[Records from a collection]
═══

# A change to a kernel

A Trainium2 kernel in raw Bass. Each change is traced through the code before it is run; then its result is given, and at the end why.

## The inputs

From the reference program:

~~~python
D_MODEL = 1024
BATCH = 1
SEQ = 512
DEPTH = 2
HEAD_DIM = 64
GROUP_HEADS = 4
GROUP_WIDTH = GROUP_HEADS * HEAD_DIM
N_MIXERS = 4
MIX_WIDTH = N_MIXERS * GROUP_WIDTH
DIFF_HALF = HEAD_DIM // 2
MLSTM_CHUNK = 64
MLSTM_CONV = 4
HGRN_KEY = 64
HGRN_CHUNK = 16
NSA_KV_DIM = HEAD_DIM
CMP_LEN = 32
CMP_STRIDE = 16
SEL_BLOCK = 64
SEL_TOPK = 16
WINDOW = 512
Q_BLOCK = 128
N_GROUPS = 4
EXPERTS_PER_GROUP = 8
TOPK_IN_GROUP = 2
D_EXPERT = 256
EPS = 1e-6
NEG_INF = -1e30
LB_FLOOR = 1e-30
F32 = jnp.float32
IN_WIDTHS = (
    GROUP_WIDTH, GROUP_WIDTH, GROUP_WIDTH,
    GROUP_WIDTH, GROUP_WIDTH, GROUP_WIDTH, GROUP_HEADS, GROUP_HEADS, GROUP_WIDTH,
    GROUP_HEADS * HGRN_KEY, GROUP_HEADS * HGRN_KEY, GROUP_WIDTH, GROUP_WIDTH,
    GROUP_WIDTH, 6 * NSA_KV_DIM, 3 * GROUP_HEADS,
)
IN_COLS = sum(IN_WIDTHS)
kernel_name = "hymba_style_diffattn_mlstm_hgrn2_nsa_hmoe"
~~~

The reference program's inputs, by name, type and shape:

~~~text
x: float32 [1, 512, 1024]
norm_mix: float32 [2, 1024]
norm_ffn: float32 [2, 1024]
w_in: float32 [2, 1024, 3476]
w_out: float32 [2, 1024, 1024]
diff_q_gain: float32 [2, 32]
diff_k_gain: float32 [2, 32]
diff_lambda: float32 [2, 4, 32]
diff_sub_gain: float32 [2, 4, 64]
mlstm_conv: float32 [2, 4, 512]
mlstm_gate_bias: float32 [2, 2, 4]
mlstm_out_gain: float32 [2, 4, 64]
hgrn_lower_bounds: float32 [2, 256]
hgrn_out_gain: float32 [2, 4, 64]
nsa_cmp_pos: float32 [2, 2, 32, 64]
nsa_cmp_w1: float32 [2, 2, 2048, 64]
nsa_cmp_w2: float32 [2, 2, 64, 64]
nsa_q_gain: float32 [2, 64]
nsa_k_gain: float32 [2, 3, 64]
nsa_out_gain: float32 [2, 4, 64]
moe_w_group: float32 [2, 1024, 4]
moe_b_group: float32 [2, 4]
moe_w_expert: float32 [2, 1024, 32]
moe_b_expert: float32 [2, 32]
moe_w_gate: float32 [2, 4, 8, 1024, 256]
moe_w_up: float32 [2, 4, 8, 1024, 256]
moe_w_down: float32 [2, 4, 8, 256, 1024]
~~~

═══

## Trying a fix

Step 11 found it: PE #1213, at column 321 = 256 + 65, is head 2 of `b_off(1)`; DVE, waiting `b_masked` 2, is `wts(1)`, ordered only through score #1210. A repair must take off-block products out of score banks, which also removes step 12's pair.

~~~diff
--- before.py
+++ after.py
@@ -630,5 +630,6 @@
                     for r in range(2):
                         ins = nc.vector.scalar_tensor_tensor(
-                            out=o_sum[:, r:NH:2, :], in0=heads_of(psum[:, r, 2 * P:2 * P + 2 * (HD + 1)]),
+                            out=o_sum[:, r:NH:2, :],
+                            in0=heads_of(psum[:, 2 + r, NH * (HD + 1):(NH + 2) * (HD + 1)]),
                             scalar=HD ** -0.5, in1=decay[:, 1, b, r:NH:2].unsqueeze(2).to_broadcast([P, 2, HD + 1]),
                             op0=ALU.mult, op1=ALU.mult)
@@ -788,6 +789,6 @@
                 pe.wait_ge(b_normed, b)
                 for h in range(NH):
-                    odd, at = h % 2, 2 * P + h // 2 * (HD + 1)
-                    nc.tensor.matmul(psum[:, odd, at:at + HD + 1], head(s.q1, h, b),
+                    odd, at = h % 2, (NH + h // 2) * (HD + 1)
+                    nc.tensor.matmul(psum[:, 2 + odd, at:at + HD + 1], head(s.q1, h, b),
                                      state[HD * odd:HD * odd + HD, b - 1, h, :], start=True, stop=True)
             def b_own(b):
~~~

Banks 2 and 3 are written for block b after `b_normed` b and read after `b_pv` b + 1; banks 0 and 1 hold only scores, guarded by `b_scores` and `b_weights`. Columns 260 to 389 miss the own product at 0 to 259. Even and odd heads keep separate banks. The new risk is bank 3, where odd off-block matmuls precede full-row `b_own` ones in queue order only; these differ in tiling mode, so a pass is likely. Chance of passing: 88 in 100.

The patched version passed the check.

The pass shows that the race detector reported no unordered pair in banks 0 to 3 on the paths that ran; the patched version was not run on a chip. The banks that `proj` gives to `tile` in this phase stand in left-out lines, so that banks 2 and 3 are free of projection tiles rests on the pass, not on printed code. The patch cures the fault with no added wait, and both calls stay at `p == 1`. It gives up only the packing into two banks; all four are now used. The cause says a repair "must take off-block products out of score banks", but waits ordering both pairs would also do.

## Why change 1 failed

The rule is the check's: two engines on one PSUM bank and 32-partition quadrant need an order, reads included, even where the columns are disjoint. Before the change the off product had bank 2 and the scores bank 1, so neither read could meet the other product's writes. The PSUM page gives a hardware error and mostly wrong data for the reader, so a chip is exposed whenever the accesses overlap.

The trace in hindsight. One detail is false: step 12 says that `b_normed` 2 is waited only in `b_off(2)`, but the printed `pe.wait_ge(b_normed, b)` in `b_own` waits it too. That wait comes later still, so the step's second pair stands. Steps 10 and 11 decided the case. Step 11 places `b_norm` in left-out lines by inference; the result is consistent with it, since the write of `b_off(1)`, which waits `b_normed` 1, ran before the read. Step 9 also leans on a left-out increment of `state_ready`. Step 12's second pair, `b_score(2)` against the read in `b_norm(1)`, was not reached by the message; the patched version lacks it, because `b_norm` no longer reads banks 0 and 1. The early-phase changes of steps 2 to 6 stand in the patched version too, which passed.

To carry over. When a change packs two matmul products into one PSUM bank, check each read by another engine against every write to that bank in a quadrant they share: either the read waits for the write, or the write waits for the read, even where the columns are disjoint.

═══

What the task asks: Transcribe the records above from the line holding "# A change to a kernel" down to the line holding "CMP_LEN = 32", inclusive, without adding anything.

Response to this exercise:
# A change to a kernel

A Trainium2 kernel in raw Bass. Each change is traced through the code before it is run; then its result is given, and at the end why.

## The inputs

From the reference program:

~~~python
D_MODEL = 1024
BATCH = 1
SEQ = 512
DEPTH = 2
HEAD_DIM = 64
GROUP_HEADS = 4
GROUP_WIDTH = GROUP_HEADS * HEAD_DIM
N_MIXERS = 4
MIX_WIDTH = N_MIXERS * GROUP_WIDTH
DIFF_HALF = HEAD_DIM // 2
MLSTM_CHUNK = 64
MLSTM_CONV = 4
HGRN_KEY = 64
HGRN_CHUNK = 16
NSA_KV_DIM = HEAD_DIM
CMP_LEN = 32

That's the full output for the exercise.